### Available data
"""
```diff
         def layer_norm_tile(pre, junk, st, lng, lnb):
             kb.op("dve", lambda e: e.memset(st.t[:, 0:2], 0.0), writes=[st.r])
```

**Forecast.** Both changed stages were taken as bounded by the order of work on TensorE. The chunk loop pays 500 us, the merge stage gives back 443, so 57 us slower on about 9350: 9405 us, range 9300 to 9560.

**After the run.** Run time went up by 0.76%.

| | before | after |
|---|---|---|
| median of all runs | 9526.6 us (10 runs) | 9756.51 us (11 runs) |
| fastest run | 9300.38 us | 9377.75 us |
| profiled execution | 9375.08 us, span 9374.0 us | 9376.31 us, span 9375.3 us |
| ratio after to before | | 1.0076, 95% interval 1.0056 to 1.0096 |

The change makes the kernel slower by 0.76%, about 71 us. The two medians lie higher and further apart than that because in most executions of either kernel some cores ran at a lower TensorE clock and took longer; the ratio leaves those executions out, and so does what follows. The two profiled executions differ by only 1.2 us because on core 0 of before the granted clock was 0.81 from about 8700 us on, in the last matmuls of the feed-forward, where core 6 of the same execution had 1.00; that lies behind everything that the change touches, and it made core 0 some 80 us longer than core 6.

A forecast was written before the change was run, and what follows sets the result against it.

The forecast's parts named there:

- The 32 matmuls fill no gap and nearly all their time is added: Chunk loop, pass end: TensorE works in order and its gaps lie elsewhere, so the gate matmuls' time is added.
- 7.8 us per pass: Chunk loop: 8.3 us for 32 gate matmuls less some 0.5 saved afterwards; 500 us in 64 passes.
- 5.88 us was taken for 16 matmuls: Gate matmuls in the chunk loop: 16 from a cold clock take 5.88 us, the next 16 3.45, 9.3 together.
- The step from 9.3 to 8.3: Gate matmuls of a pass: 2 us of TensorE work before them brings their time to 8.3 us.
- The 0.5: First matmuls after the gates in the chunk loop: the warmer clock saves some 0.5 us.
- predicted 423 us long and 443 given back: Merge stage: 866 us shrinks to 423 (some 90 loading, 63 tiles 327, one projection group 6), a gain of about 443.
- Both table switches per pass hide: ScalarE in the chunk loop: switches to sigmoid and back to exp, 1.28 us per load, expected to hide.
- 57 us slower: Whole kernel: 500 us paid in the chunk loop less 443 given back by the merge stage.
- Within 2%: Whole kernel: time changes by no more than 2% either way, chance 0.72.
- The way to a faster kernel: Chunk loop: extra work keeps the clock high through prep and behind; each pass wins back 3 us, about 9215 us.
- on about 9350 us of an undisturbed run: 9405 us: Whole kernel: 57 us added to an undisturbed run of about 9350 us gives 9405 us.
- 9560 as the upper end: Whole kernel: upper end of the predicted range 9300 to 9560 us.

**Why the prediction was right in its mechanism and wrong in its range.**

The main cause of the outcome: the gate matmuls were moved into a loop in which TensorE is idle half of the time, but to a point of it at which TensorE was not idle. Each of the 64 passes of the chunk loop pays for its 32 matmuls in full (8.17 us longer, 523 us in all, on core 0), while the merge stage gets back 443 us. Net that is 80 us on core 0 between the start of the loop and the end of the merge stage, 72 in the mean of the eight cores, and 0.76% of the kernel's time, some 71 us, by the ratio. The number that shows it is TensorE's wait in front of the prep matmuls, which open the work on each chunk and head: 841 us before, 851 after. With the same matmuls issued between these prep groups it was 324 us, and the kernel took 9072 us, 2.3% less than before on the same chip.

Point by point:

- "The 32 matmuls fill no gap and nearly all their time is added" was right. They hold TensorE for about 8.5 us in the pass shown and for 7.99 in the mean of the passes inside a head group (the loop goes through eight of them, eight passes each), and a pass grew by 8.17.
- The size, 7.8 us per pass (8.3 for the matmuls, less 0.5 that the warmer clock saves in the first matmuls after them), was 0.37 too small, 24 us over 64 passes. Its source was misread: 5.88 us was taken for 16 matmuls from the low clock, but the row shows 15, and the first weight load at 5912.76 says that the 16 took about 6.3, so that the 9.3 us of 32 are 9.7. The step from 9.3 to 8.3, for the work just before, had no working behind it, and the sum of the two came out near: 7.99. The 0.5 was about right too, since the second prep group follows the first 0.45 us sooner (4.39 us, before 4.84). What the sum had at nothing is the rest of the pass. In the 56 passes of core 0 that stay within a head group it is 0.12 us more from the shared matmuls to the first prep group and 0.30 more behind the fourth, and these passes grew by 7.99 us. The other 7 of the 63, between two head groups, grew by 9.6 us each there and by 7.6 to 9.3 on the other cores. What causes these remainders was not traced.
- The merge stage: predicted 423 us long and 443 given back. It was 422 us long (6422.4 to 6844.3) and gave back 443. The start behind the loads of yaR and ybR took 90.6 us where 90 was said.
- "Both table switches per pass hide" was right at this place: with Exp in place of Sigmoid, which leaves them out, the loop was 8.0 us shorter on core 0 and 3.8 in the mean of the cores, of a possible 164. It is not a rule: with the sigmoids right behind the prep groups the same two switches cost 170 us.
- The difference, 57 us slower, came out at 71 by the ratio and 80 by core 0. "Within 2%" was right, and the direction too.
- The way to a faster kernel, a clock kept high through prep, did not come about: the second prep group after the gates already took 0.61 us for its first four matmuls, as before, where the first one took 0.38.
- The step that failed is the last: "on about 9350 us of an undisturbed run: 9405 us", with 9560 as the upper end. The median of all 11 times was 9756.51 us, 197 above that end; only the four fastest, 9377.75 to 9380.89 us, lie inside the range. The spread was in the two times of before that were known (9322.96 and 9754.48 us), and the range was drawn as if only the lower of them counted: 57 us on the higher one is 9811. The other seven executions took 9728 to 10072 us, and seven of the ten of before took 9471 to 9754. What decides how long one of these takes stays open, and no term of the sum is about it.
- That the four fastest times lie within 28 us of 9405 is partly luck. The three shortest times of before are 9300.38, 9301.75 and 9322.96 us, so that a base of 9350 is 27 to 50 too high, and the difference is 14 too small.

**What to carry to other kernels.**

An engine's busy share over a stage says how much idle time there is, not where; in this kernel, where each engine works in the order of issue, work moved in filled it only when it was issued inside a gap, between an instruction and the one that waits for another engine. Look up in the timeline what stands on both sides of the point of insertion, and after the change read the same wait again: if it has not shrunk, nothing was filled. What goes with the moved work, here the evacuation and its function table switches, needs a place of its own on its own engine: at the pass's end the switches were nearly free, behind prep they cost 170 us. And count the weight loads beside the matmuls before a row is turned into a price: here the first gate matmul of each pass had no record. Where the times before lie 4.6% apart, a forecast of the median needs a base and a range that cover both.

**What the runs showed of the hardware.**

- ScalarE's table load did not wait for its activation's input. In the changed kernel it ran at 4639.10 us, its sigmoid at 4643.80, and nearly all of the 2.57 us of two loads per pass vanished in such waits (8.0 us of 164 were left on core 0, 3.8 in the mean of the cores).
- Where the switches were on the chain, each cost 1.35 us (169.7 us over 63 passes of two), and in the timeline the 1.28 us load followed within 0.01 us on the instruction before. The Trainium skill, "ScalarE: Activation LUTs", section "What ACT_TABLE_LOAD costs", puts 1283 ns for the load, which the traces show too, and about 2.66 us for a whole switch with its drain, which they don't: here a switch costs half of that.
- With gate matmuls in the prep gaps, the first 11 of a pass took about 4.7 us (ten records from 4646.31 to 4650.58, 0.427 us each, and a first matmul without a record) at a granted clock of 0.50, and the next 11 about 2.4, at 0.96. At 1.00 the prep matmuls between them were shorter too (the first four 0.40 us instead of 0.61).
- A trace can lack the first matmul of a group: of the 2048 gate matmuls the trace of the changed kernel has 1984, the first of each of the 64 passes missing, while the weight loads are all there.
"""
Could every record be printed again exactly as it reads?

### Exercise output
```diff
         def layer_norm_tile(pre, junk, st, lng, lnb):
             kb.op("dve", lambda e: e.memset(st.t[:, 0:2], 0.0), writes=[st.r])
```

**Forecast.** Both changed stages were taken as bounded by the order of work on TensorE. The chunk loop pays 500 us, the merge stage gives back 443, so 57 us slower on about 9350: 9405 us, range 9300 to 9560.

**After the run.** Run time went up by 0.76%.

| | before | after |
|---|---|---|
| median of all runs | 9526.6 us (10 runs) | 9756.51 us (11 runs) |
| fastest run | 9300.38 us | 9377.75 us |
| profiled execution | 9375.08 us, span 9374.0 us | 9376.31 us, span 9375.3 us |
| ratio after to before | | 1.0076, 95% interval 1.0056 to 1.0096 |

The change makes the kernel slower by 0.76%, about 71 us. The two medians lie higher and further apart than that because in most executions of either kernel some cores ran at a lower TensorE clock and took longer; the ratio leaves those executions out, and so does what follows. The two profiled executions differ by only 1.2 us because on core 0 of before the granted clock was 0.81 from about 8700 us on, in the last matmuls of the feed-forward, where core 6 of the same execution had 1.00; that lies behind everything that the change touches, and it made core 0 some 80 us longer than core 6.

A forecast was written before the change was run, and what follows sets the result against it.

The forecast's parts named there:

- The 32 matmuls fill no gap and nearly all their time is added: Chunk loop, pass end: TensorE works in order and its gaps lie elsewhere, so the gate matmuls' time is added.
- 7.8 us per pass: Chunk loop: 8.3 us for 32 gate matmuls less some 0.5 saved afterwards; 500 us in 64 passes.
- 5.88 us was taken for 16 matmuls: Gate matmuls in the chunk loop: 16 from a cold clock take 5.88 us, the next 16 3.45, 9.3 together.
- The step from 9.3 to 8.3: Gate matmuls of a pass: 2 us of TensorE work before them brings their time to 8.3 us.
- The 0.5: First matmuls after the gates in the chunk loop: the warmer clock saves some 0.5 us.
- predicted 423 us long and 443 given back: Merge stage: 866 us shrinks to 423 (some 90 loading, 63 tiles 327, one projection group 6), a gain of about 443.
- Both table switches per pass hide: ScalarE in the chunk loop: switches to sigmoid and back to exp, 1.28 us per load, expected to hide.
- 57 us slower: Whole kernel: 500 us paid in the chunk loop less 443 given back by the merge stage.
- Within 2%: Whole kernel: time changes by no more than 2% either way, chance 0.72.
- The way to a faster kernel: Chunk loop: extra work keeps the clock high through prep and behind; each pass wins back 3 us, about 9215 us.
- on about 9350 us of an undisturbed run: 9405 us: Whole kernel: 57 us added to an undisturbed run of about 9350 us gives 9405 us.
- 9560 as the upper end: Whole kernel: upper end of the predicted range 9300 to 9560 us.

**Why the prediction was right in its mechanism and wrong in its range.**

The main cause of the outcome: the gate matmuls were moved into a loop in which TensorE is idle half of the time, but to a point of it at which TensorE was not idle. Each of the 64 passes of the chunk loop pays for its 32 matmuls in full (8.17 us longer, 523 us in all, on core 0), while the merge stage gets back 443 us. Net that is 80 us on core 0 between the start of the loop and the end of the merge stage, 72 in the mean of the eight cores, and 0.76% of the kernel's time, some 71 us, by the ratio. The number that shows it is TensorE's wait in front of the prep matmuls, which open the work on each chunk and head: 841 us before, 851 after. With the same matmuls issued between these prep groups it was 324 us, and the kernel took 9072 us, 2.3% less than before on the same chip.

Point by point:

- "The 32 matmuls fill no gap and nearly all their time is added" was right. They hold TensorE for about 8.5 us in the pass shown and for 7.99 in the mean of the passes inside a head group (the loop goes through eight of them, eight passes each), and a pass grew by 8.17.
- The size, 7.8 us per pass (8.3 for the matmuls, less 0.5 that the warmer clock saves in the first matmuls after them), was 0.37 too small, 24 us over 64 passes. Its source was misread: 5.88 us was taken for 16 matmuls from the low clock, but the row shows 15, and the first weight load at 5912.76 says that the 16 took about 6.3, so that the 9.3 us of 32 are 9.7. The step from 9.3 to 8.3, for the work just before, had no working behind it, and the sum of the two came out near: 7.99. The 0.5 was about right too, since the second prep group follows the first 0.45 us sooner (4.39 us, before 4.84). What the sum had at nothing is the rest of the pass. In the 56 passes of core 0 that stay within a head group it is 0.12 us more from the shared matmuls to the first prep group and 0.30 more behind the fourth, and these passes grew by 7.99 us. The other 7 of the 63, between two head groups, grew by 9.6 us each there and by 7.6 to 9.3 on the other cores. What causes these remainders was not traced.
- The merge stage: predicted 423 us long and 443 given back. It was 422 us long (6422.4 to 6844.3) and gave back 443. The start behind the loads of yaR and ybR took 90.6 us where 90 was said.
- "Both table switches per pass hide" was right at this place: with Exp in place of Sigmoid, which leaves them out, the loop was 8.0 us shorter on core 0 and 3.8 in the mean of the cores, of a possible 164. It is not a rule: with the sigmoids right behind the prep groups the same two switches cost 170 us.
- The difference, 57 us slower, came out at 71 by the ratio and 80 by core 0. "Within 2%" was right, and the direction too.
- The way to a faster kernel, a clock kept high through prep, did not come about: the second prep group after the gates already took 0.61 us for its first four matmuls, as before, where the first one took 0.38.
- The step that failed is the last: "on about 9350 us of an undisturbed run: 9405 us", with 9560 as the upper end. The median of all 11 times was 9756.51 us, 197 above that end; only the four fastest, 9377.75 to 9380.89 us, lie inside the range. The spread was in the two times of before that were known (9322.96 and 9754.48 us), and the range was drawn as if only the lower of them counted: 57 us on the higher one is 9811. The other seven executions took 9728 to 10072 us, and seven of the ten of before took 9471 to 9754. What decides how long one of these takes stays open, and no term of the sum is about it.
- That the four fastest times lie within 28 us of 9405 is partly luck. The three shortest times of before are 9300.38, 9301.75 and 9322.96 us, so that a base of 9350 is 27 to 50 too high, and the difference is 14 too small.

**What to carry to other kernels.**

An engine's busy share over a stage says how much idle time there is, not where; in this kernel, where each engine works in the order of issue, work moved in filled it only when it was issued inside a gap, between an instruction and the one that waits for another engine. Look up in the timeline what stands on both sides of the point of insertion, and after the change read the same wait again: if it has not shrunk, nothing was filled. What goes with the moved work, here the evacuation and its function table switches, needs a place of its own on its own engine: at the pass's end the switches were nearly free, behind prep they cost 170 us. And count the weight loads beside the matmuls before a row is turned into a price: here the first gate matmul of each pass had no record. Where the times before lie 4.6% apart, a forecast of the median needs a base and a range that cover both.

**What the runs showed of the hardware.**

- ScalarE's table load did not wait for its activation's input. In the changed kernel it ran at 4639.10 us, its sigmoid at 4643.80, and nearly all of the 2.57 us of two loads per pass vanished in such waits (8.0 us of 164 were left on core 0, 3.8 in the mean of the cores).
- Where the switches were on the chain, each cost 1.35 us (169.7 us over 63 passes of two), and in the timeline the 1.28 us load followed within 0.01 us on the instruction before. The Trainium skill, "ScalarE: Activation LUTs", section "What ACT_TABLE_LOAD costs", puts 1283 ns for the load, which the traces show too, and about 2.66 us for a whole switch with its drain, which they don't: here a switch costs half of that.
- With gate matmuls in the prep gaps, the first 11 of a pass took about 4.7 us (ten records from 4646.31 to 4650.58, 0.427 us each, and a first matmul without a record) at a granted clock of 0.50, and the next 11 about 2.4, at 0.96. At 1.00 the prep matmuls between them were shorter too (the first four 0.40 us instead of 0.61).
- A trace can lack the first matmul of a group: of the 2048 gate matmuls the trace of the changed kernel has 1984, the first of each of the 64 passes missing, while the weight loads are all there.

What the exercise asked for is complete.